**WHAT IS EXPECTED:**
An exact transcription of the lines below, from the first through the one containing "- Plan: eight", is the only output wanted.

[Recorded data]
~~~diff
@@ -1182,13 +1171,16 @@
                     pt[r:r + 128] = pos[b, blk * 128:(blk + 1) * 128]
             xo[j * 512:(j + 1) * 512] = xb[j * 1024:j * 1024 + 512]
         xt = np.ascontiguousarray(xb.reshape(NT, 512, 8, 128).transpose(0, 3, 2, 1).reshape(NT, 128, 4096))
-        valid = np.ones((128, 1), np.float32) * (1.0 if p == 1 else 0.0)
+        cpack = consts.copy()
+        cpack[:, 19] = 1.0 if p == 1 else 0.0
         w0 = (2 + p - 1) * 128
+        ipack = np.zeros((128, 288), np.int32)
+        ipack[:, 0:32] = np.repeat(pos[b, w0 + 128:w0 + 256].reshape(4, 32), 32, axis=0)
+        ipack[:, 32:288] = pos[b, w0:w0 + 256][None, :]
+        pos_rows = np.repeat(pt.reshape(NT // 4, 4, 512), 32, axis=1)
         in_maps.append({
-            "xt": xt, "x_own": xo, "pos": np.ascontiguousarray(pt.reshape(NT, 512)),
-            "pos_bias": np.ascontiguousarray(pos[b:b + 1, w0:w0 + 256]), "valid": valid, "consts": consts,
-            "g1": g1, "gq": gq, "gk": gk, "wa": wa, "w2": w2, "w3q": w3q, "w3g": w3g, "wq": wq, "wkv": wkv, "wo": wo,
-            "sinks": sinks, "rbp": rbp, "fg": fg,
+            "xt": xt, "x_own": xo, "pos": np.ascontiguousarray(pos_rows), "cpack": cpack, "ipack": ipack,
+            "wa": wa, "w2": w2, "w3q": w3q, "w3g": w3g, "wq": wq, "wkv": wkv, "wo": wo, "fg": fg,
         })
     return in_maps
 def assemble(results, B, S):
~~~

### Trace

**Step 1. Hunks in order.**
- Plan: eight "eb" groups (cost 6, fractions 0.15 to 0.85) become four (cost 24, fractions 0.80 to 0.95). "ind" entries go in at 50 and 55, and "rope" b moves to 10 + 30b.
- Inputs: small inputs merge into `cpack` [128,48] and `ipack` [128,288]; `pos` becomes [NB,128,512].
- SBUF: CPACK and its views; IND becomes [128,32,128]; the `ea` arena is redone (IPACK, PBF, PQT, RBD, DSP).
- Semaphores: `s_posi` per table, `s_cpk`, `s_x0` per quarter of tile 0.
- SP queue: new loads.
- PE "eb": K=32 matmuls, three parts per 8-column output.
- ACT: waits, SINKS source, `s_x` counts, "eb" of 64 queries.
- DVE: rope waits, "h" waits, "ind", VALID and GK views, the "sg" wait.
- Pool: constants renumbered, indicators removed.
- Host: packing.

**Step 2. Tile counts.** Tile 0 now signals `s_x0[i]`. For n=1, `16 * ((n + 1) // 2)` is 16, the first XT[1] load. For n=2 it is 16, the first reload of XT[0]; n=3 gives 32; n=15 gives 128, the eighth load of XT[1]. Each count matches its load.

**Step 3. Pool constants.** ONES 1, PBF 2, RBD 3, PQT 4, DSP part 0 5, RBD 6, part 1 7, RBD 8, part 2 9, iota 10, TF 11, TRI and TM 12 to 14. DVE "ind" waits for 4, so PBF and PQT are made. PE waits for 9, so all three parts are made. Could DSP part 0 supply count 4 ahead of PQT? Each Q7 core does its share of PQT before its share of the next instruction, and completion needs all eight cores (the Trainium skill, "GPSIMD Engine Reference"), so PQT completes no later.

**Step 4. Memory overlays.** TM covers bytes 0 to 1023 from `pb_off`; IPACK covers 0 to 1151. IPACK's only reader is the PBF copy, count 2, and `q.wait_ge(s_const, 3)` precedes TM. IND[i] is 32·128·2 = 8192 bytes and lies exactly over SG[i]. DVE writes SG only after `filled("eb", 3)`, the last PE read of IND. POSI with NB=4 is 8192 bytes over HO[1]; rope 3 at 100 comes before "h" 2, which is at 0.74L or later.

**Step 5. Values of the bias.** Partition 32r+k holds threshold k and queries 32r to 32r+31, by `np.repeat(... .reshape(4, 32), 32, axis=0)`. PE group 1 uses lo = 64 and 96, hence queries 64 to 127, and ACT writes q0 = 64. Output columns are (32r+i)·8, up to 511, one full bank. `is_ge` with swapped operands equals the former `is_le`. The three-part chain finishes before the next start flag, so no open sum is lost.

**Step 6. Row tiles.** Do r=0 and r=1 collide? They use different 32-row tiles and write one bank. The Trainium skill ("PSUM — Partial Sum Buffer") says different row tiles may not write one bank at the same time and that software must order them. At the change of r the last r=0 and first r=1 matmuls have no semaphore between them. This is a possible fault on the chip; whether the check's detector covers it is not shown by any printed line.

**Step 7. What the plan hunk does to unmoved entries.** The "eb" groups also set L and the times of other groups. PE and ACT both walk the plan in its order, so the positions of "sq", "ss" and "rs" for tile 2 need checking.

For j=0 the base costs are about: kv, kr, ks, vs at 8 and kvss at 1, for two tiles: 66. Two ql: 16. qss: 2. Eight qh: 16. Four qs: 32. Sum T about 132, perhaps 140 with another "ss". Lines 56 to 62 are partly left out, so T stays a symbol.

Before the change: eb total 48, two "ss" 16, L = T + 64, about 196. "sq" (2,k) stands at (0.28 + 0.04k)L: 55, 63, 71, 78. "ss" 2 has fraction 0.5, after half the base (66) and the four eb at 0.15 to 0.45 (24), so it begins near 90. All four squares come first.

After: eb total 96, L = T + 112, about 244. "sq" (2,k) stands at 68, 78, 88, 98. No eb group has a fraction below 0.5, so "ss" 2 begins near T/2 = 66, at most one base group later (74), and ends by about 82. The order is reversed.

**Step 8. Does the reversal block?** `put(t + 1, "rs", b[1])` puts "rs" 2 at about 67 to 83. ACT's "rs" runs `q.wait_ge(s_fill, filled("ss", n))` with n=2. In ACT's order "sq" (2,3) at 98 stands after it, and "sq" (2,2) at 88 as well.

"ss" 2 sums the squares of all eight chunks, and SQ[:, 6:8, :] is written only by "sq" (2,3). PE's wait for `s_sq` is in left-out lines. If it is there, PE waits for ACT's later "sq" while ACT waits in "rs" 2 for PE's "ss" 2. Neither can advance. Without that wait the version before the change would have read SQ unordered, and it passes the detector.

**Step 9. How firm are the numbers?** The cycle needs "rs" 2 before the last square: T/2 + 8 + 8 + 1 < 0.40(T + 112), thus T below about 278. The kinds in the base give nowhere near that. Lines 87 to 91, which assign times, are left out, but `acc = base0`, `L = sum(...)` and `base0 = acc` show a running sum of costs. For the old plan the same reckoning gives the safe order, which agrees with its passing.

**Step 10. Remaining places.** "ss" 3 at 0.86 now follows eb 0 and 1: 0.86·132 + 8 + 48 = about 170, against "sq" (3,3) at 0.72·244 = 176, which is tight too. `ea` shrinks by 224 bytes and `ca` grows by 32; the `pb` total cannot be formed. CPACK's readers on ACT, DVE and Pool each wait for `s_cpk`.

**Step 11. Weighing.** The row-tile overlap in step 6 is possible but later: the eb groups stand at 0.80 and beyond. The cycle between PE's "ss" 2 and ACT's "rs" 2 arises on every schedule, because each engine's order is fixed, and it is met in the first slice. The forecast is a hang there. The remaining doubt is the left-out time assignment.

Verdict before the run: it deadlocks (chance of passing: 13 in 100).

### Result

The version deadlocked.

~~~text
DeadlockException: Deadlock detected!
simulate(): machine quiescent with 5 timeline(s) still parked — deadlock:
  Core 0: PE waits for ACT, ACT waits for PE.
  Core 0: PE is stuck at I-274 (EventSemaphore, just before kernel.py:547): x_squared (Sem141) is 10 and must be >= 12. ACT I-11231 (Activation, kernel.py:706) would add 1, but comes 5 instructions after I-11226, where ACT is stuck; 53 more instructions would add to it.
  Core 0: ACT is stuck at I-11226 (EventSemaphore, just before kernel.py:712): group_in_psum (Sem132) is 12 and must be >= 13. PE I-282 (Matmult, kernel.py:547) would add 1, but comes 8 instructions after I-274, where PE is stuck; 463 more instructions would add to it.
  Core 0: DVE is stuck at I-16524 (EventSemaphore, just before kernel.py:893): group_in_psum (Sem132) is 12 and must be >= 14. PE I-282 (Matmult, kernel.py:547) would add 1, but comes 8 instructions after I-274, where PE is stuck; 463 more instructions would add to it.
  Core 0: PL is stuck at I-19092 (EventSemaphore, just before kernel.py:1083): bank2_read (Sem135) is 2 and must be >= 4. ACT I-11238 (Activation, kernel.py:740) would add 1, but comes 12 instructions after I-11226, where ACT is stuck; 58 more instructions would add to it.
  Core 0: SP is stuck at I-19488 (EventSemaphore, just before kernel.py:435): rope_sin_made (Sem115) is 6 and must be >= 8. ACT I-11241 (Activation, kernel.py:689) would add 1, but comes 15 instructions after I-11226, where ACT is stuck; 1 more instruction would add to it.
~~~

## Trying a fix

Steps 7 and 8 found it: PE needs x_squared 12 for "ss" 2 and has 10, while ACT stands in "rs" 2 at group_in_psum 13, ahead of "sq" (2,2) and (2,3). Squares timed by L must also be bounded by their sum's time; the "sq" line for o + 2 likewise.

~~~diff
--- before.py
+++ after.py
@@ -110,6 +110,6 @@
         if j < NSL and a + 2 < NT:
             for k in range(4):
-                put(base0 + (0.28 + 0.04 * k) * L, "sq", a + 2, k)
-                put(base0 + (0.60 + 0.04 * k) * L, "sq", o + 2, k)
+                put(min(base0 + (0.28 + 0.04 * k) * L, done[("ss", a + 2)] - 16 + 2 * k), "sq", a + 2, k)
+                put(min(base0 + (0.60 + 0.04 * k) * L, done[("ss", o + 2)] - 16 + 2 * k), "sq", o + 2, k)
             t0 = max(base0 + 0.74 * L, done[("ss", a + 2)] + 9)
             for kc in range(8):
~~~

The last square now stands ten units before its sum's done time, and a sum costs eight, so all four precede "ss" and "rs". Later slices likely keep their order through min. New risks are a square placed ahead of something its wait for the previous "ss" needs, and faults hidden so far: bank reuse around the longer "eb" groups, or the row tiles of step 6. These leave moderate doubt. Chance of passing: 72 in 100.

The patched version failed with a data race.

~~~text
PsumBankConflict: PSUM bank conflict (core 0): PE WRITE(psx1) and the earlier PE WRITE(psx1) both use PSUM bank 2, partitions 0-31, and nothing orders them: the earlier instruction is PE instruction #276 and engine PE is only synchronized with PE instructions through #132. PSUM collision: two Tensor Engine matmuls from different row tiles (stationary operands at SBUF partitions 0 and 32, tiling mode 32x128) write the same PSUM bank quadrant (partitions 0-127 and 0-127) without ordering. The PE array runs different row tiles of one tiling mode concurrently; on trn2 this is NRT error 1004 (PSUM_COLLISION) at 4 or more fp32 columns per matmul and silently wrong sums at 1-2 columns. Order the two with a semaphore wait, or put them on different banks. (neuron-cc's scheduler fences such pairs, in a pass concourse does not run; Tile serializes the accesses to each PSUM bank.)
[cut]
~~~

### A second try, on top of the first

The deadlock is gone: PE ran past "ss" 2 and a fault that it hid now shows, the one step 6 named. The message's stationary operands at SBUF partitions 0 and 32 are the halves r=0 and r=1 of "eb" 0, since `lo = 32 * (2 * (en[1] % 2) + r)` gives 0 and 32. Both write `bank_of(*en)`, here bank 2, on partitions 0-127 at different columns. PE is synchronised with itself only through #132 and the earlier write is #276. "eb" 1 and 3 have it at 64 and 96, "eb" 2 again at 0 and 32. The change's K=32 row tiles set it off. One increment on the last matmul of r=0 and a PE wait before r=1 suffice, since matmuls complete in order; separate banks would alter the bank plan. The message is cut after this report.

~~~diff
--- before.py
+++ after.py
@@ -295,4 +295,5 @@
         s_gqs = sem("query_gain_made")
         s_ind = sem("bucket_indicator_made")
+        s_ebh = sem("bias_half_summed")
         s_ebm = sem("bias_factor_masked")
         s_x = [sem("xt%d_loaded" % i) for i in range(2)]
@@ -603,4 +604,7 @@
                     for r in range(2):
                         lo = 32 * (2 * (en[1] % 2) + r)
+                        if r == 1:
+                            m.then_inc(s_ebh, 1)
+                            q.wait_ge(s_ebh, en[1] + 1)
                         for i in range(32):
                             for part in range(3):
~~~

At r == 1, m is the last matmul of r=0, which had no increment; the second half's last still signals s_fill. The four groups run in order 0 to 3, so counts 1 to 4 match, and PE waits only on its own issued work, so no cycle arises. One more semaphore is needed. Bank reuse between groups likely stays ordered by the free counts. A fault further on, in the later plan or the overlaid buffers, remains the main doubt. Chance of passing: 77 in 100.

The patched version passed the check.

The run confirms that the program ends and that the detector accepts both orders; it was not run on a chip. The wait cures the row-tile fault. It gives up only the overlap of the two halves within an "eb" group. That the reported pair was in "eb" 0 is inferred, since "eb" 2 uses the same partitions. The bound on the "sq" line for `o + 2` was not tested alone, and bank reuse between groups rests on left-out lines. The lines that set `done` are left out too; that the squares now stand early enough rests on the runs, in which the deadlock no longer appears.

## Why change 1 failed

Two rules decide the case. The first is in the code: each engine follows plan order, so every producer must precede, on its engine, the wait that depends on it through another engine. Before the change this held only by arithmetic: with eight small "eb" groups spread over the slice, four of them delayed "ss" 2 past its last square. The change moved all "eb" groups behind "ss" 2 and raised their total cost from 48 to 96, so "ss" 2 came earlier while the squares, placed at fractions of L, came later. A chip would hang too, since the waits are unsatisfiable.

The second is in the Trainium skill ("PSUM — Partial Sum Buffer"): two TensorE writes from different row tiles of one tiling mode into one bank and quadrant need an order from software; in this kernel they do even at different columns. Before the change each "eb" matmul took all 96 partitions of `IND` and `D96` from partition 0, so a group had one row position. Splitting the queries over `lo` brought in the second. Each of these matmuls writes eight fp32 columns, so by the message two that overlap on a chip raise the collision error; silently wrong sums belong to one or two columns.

**SOLUTION TO THIS EXERCISE:**
~~~diff
@@ -1182,13 +1171,16 @@
                     pt[r:r + 128] = pos[b, blk * 128:(blk + 1) * 128]
             xo[j * 512:(j + 1) * 512] = xb[j * 1024:j * 1024 + 512]
         xt = np.ascontiguousarray(xb.reshape(NT, 512, 8, 128).transpose(0, 3, 2, 1).reshape(NT, 128, 4096))
-        valid = np.ones((128, 1), np.float32) * (1.0 if p == 1 else 0.0)
+        cpack = consts.copy()
+        cpack[:, 19] = 1.0 if p == 1 else 0.0
         w0 = (2 + p - 1) * 128
+        ipack = np.zeros((128, 288), np.int32)
+        ipack[:, 0:32] = np.repeat(pos[b, w0 + 128:w0 + 256].reshape(4, 32), 32, axis=0)
+        ipack[:, 32:288] = pos[b, w0:w0 + 256][None, :]
+        pos_rows = np.repeat(pt.reshape(NT // 4, 4, 512), 32, axis=1)
         in_maps.append({
-            "xt": xt, "x_own": xo, "pos": np.ascontiguousarray(pt.reshape(NT, 512)),
-            "pos_bias": np.ascontiguousarray(pos[b:b + 1, w0:w0 + 256]), "valid": valid, "consts": consts,
-            "g1": g1, "gq": gq, "gk": gk, "wa": wa, "w2": w2, "w3q": w3q, "w3g": w3g, "wq": wq, "wkv": wkv, "wo": wo,
-            "sinks": sinks, "rbp": rbp, "fg": fg,
+            "xt": xt, "x_own": xo, "pos": np.ascontiguousarray(pos_rows), "cpack": cpack, "ipack": ipack,
+            "wa": wa, "w2": w2, "w3q": w3q, "w3g": w3g, "wq": wq, "wkv": wkv, "wo": wo, "fg": fg,
         })
     return in_maps
 def assemble(results, B, S):
~~~

### Trace

**Step 1. Hunks in order.**
- Plan: eight "eb" groups (cost 6, fractions 0.15 to 0.85) become four (cost 24, fractions 0.80 to 0.95). "ind" entries go in at 50 and 55, and "rope" b moves to 10 + 30b.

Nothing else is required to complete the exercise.